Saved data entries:

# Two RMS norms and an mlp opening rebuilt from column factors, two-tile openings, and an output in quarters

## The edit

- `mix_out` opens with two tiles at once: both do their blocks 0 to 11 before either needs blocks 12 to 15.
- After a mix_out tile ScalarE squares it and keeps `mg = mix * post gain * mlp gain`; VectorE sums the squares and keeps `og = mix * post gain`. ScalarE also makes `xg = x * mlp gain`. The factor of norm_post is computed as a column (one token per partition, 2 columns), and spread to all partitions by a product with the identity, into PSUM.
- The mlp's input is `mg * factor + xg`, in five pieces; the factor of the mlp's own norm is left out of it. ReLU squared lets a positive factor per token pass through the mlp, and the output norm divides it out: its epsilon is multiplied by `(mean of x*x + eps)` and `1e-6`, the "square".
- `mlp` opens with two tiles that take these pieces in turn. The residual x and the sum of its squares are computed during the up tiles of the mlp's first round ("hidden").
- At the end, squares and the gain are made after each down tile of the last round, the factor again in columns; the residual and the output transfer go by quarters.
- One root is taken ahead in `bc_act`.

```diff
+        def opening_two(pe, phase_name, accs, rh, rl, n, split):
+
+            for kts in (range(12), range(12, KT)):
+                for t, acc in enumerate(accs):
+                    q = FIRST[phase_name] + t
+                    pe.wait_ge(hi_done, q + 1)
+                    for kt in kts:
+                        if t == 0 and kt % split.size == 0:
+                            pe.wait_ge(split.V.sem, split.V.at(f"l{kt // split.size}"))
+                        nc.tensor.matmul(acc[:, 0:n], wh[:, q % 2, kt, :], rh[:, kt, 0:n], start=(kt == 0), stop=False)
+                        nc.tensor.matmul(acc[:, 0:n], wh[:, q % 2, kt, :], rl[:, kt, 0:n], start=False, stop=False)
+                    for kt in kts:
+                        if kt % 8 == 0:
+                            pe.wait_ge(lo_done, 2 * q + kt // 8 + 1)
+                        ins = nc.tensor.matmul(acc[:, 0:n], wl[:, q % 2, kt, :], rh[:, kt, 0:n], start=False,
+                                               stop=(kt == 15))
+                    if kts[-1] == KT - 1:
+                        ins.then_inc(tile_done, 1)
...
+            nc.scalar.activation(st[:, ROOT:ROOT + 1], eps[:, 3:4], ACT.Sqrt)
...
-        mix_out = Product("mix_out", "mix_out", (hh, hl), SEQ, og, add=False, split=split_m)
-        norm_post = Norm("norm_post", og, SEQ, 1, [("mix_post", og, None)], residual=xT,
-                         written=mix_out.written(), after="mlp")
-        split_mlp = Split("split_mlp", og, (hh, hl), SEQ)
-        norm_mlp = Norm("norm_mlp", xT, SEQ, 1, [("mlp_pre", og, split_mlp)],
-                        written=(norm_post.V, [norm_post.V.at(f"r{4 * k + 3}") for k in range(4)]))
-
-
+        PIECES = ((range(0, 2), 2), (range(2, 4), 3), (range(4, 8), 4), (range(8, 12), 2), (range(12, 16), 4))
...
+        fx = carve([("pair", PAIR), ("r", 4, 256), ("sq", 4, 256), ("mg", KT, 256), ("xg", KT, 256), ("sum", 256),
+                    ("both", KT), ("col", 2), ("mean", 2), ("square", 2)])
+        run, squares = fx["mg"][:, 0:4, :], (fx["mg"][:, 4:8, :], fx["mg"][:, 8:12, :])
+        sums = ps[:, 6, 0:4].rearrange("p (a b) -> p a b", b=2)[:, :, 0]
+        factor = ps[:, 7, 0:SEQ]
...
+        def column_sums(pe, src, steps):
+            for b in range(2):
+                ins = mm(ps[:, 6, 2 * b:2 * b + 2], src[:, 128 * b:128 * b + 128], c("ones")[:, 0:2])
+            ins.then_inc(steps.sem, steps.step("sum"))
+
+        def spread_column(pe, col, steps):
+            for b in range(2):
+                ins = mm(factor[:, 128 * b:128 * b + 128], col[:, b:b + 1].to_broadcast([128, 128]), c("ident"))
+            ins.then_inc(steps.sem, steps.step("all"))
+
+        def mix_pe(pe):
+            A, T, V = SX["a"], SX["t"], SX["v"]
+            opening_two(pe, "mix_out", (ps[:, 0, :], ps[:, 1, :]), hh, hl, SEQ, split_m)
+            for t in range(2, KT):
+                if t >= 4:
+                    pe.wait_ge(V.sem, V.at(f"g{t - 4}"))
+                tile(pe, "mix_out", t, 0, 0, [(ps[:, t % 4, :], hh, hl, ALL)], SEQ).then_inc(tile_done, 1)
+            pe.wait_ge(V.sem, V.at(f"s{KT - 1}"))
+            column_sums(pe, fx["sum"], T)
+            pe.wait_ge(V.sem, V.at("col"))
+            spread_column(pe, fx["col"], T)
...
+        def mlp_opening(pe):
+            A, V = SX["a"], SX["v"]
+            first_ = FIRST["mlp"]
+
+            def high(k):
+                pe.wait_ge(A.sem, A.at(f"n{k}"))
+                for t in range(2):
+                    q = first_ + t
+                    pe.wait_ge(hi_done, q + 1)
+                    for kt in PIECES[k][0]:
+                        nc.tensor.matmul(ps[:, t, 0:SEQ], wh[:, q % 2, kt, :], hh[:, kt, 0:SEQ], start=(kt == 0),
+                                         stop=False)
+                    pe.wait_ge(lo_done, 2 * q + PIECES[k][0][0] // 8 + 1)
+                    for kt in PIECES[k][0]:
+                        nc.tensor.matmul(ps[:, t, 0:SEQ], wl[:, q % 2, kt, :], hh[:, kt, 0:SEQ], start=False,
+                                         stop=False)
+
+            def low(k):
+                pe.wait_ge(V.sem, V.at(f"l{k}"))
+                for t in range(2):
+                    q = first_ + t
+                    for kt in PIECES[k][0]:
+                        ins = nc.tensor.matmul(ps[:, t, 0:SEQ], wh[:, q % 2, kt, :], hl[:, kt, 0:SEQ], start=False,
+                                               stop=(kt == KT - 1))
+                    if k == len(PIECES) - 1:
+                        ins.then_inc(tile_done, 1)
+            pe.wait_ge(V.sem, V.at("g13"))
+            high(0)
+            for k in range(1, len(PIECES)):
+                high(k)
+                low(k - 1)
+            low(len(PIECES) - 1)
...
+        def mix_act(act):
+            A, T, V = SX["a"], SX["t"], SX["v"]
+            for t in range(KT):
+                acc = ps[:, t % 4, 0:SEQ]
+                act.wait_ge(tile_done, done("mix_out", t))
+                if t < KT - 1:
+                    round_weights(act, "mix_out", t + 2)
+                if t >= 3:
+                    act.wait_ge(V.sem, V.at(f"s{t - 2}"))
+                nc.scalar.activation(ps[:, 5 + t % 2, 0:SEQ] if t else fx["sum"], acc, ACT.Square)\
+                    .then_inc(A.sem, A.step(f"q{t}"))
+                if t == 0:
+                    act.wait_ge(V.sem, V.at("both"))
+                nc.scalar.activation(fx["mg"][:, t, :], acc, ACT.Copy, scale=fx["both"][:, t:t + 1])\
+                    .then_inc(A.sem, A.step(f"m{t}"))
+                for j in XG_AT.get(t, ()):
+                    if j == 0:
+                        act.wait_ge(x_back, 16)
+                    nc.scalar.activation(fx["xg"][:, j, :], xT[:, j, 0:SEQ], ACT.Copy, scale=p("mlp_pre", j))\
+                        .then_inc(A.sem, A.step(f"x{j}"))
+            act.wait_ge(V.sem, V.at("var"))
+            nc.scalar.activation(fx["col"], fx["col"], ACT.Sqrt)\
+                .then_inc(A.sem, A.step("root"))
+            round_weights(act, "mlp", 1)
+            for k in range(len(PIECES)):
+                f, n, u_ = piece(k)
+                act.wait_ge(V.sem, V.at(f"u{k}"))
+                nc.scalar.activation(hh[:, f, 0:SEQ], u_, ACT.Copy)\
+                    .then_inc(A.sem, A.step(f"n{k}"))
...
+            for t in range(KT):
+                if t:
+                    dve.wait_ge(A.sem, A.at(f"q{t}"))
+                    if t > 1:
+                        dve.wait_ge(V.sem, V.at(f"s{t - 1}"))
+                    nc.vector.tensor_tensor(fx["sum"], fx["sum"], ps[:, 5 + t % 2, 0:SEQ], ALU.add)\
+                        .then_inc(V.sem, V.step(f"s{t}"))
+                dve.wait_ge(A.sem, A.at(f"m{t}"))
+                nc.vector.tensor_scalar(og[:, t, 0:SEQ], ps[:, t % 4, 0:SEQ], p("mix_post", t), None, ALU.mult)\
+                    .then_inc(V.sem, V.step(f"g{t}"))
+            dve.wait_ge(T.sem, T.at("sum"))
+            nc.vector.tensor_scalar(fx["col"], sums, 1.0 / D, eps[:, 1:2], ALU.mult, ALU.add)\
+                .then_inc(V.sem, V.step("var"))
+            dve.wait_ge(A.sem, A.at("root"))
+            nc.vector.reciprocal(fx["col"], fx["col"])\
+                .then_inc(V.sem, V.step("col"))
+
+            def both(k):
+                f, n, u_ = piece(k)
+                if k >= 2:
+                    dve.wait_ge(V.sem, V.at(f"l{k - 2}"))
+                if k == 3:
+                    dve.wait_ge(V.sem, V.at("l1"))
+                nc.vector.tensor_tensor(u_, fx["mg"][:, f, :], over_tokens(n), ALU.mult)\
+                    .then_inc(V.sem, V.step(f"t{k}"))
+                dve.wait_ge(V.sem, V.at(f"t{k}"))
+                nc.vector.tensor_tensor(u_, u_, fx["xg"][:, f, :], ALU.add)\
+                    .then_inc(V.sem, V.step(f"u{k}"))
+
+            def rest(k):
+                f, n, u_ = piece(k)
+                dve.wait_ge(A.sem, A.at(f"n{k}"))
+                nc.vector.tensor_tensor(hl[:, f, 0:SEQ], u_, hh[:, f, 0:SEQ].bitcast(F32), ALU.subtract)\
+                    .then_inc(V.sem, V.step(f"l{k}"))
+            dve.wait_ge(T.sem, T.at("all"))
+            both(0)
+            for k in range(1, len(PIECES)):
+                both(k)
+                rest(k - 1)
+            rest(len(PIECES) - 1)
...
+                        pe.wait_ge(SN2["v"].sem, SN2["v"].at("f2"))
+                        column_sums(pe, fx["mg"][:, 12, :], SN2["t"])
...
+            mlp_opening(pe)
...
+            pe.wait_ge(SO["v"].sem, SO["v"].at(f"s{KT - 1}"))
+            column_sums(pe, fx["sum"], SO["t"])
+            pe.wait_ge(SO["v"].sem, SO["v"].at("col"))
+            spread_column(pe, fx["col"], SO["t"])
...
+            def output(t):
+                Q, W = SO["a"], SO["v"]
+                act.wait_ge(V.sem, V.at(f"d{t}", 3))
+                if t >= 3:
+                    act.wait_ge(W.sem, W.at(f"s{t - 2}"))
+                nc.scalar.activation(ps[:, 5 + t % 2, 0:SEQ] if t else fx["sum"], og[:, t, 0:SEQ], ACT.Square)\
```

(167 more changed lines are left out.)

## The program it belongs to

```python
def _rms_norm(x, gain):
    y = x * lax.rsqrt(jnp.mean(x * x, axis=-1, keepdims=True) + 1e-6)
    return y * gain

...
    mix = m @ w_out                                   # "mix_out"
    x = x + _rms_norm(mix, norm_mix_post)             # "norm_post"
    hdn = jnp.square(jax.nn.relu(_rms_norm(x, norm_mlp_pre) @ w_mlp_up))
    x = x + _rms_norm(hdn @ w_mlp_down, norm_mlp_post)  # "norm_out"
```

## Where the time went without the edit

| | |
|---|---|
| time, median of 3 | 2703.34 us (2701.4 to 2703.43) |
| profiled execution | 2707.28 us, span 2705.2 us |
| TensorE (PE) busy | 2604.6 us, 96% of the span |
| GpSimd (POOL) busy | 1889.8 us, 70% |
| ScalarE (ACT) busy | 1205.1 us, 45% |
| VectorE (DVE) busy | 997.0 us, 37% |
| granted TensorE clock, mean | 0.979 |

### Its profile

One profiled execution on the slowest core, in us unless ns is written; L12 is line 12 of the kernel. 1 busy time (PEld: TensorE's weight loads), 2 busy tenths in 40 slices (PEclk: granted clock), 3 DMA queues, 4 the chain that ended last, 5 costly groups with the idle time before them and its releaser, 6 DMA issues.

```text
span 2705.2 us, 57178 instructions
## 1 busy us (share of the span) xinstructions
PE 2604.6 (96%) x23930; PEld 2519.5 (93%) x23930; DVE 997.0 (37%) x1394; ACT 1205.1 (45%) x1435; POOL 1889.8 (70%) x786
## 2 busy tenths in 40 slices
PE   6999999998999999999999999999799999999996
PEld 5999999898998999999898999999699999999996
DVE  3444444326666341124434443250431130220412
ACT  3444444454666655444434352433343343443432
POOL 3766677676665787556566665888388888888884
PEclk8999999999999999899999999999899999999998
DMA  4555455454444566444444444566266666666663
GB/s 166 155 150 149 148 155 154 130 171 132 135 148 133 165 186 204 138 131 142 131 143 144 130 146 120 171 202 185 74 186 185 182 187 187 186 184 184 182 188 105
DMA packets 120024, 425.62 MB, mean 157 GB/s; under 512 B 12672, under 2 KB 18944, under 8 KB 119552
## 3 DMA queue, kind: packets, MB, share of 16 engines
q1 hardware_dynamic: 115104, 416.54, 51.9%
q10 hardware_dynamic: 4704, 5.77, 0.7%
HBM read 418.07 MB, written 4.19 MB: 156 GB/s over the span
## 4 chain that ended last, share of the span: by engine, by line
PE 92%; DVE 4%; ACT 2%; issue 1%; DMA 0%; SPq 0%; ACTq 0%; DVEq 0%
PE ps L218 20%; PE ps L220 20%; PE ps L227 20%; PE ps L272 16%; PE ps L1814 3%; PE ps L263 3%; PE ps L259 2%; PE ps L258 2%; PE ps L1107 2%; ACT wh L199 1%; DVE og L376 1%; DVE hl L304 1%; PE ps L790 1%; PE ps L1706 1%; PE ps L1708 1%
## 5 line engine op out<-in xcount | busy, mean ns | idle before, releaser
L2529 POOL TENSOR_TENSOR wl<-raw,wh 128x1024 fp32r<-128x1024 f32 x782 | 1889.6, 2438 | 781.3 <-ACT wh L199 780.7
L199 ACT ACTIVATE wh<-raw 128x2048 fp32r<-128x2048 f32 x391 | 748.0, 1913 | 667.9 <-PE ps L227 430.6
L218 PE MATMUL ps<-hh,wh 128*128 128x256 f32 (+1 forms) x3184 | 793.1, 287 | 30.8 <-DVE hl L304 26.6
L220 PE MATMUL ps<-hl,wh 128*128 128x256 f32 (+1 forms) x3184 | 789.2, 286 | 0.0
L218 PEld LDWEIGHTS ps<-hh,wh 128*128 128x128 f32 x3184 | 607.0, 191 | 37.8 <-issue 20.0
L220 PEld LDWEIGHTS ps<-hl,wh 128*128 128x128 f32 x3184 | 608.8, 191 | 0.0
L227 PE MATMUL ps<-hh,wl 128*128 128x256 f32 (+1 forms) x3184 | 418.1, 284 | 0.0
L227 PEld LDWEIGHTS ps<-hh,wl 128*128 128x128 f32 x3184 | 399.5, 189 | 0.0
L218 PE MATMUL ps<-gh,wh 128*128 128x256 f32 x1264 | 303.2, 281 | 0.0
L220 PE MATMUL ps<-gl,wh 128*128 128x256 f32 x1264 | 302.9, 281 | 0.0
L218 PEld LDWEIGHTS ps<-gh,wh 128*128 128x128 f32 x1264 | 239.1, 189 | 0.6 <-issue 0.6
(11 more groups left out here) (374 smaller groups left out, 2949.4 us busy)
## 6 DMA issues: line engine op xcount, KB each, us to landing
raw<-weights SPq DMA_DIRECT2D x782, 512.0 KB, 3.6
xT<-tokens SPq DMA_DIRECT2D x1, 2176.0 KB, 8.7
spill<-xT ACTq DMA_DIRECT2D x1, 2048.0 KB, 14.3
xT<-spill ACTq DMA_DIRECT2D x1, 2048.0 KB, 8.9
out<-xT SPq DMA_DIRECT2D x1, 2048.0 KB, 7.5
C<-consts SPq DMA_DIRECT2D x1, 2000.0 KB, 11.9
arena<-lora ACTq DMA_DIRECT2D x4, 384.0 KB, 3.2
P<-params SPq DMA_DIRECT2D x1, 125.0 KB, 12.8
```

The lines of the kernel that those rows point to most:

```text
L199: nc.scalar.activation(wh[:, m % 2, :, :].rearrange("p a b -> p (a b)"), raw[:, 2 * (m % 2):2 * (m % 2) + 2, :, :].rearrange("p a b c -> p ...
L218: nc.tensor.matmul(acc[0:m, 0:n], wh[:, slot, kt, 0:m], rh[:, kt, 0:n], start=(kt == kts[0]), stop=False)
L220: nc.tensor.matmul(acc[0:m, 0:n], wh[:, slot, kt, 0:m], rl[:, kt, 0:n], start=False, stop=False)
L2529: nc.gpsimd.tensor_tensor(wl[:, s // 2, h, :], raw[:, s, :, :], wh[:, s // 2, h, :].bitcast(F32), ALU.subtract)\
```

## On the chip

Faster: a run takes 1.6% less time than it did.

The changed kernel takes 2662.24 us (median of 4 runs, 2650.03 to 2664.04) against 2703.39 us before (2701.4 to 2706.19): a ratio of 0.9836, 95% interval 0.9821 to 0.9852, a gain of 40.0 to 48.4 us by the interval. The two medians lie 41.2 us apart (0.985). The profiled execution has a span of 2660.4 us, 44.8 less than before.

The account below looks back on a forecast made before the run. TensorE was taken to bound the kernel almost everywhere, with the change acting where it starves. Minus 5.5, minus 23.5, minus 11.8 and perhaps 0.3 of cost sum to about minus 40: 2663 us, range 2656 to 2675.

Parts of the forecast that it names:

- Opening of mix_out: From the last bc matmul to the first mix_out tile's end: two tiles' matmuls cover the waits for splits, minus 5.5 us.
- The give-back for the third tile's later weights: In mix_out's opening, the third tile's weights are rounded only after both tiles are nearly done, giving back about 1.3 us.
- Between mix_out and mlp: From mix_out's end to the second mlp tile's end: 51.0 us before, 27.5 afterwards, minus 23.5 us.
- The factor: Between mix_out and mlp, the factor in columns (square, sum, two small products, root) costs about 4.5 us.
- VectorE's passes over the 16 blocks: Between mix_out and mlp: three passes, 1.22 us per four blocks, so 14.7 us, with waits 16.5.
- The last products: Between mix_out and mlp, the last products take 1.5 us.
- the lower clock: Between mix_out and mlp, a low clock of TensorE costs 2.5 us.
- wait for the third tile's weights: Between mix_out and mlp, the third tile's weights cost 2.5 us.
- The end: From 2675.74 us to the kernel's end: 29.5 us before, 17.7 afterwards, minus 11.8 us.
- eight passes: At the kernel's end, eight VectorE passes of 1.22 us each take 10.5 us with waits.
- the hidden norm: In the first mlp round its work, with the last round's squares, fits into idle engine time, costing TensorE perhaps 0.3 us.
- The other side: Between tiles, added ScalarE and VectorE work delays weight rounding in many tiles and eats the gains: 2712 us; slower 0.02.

* [WHAT IS EXPECTED]:
Please say how many lines in the records above contain the string "quarters", giving no other words.

* [SOLVED EXERCISE]:
2